(Records from a dataset)
####################

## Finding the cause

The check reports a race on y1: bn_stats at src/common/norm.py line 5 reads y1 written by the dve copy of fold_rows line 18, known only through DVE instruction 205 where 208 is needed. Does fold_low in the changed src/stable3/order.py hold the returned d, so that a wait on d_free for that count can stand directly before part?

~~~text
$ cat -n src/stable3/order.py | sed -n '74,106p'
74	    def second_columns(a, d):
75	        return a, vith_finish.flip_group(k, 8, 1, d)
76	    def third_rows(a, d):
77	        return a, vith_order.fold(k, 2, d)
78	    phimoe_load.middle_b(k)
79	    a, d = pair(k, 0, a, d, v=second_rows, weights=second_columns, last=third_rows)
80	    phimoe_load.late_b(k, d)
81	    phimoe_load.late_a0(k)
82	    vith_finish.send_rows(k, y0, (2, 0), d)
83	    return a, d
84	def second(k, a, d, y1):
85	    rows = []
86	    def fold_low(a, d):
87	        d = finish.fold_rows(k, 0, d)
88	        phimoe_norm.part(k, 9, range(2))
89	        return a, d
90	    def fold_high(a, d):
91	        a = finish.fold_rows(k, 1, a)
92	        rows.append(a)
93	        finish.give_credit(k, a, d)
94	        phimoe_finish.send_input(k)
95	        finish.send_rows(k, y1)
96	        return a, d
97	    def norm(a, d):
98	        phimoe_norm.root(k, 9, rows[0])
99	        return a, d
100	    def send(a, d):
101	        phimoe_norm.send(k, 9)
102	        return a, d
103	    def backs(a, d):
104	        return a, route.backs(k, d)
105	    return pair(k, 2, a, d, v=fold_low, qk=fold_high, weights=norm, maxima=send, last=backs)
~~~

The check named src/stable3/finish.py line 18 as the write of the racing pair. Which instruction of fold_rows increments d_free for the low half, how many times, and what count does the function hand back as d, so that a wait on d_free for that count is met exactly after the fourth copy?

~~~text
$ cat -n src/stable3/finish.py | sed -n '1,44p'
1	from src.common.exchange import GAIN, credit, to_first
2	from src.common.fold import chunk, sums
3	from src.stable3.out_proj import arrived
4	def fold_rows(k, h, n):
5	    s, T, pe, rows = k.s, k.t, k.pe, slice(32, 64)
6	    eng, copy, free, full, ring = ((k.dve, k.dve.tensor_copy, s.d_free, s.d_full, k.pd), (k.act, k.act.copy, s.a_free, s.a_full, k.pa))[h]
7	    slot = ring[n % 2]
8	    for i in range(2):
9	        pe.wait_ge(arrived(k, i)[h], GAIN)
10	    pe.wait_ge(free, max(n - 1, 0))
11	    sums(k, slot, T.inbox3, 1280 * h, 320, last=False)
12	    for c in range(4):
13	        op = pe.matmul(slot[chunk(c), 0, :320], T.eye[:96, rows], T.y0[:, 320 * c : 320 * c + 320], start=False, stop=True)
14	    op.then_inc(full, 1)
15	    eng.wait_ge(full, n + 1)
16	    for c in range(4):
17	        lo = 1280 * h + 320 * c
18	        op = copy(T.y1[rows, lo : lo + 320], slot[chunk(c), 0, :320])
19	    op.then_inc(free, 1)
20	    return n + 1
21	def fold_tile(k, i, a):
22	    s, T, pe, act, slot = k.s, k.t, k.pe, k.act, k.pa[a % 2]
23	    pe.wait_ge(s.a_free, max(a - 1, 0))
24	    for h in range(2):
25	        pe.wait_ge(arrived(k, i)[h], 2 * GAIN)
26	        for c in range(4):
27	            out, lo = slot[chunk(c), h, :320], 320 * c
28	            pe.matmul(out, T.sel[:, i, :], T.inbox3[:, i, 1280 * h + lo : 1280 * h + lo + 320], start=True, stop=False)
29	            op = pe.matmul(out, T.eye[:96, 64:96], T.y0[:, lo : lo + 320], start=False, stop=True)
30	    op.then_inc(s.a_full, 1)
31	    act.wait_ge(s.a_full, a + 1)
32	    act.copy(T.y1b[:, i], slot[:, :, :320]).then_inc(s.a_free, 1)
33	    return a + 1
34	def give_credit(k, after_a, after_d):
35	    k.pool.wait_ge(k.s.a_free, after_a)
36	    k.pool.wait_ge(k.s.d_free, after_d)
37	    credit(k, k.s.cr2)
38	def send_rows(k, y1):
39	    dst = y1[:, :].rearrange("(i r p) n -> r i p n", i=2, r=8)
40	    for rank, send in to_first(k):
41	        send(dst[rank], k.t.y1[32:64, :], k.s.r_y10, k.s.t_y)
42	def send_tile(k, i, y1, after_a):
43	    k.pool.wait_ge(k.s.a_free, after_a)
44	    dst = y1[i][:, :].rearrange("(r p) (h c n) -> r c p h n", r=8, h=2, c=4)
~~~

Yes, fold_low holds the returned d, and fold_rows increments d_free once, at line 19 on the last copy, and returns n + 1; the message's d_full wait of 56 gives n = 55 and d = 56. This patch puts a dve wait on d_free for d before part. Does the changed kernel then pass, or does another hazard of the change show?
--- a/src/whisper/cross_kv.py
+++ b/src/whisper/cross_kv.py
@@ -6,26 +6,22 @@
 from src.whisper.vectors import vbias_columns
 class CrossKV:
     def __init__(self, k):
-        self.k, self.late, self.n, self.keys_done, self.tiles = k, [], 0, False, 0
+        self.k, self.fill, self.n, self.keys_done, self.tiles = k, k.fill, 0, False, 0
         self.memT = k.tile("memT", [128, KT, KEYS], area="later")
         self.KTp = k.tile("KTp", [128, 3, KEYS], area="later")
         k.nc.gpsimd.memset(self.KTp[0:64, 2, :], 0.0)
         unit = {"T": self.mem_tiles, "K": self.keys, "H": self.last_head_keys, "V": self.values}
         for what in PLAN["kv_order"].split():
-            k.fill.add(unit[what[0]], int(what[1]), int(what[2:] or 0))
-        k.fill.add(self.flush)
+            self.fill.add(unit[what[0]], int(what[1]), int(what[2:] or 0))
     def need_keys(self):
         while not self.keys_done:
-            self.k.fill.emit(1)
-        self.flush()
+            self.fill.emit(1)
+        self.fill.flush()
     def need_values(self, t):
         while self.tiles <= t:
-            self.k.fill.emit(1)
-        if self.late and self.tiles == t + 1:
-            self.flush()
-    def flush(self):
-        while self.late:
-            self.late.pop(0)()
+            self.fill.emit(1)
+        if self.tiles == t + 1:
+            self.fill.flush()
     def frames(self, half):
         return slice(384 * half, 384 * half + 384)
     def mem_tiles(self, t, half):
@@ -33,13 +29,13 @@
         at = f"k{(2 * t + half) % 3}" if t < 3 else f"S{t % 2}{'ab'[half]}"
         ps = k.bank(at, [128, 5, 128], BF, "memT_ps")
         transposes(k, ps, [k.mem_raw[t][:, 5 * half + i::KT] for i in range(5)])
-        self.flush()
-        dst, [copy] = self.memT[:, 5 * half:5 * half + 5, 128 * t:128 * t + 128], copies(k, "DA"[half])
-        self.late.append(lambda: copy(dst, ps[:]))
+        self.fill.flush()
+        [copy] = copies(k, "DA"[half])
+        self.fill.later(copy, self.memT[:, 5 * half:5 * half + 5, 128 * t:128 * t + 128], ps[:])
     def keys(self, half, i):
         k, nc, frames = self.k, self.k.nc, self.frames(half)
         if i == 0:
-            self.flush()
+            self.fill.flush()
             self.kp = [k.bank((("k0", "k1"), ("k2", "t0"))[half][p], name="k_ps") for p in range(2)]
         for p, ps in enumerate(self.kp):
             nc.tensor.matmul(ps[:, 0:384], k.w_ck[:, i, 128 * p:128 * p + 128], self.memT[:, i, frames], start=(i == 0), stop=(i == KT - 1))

####################

Exercise goal — Copy exactly the line containing "[copy] = self.memT[:, 5" and each line after it through the end of the records above.

Result for this exercise —
-        dst, [copy] = self.memT[:, 5 * half:5 * half + 5, 128 * t:128 * t + 128], copies(k, "DA"[half])
-        self.late.append(lambda: copy(dst, ps[:]))
+        self.fill.flush()
+        [copy] = copies(k, "DA"[half])
+        self.fill.later(copy, self.memT[:, 5 * half:5 * half + 5, 128 * t:128 * t + 128], ps[:])
     def keys(self, half, i):
         k, nc, frames = self.k, self.k.nc, self.frames(half)
         if i == 0:
-            self.flush()
+            self.fill.flush()
             self.kp = [k.bank((("k0", "k1"), ("k2", "t0"))[half][p], name="k_ps") for p in range(2)]
         for p, ps in enumerate(self.kp):
             nc.tensor.matmul(ps[:, 0:384], k.w_ck[:, i, 128 * p:128 * p + 128], self.memT[:, i, frames], start=(i == 0), stop=(i == KT - 1))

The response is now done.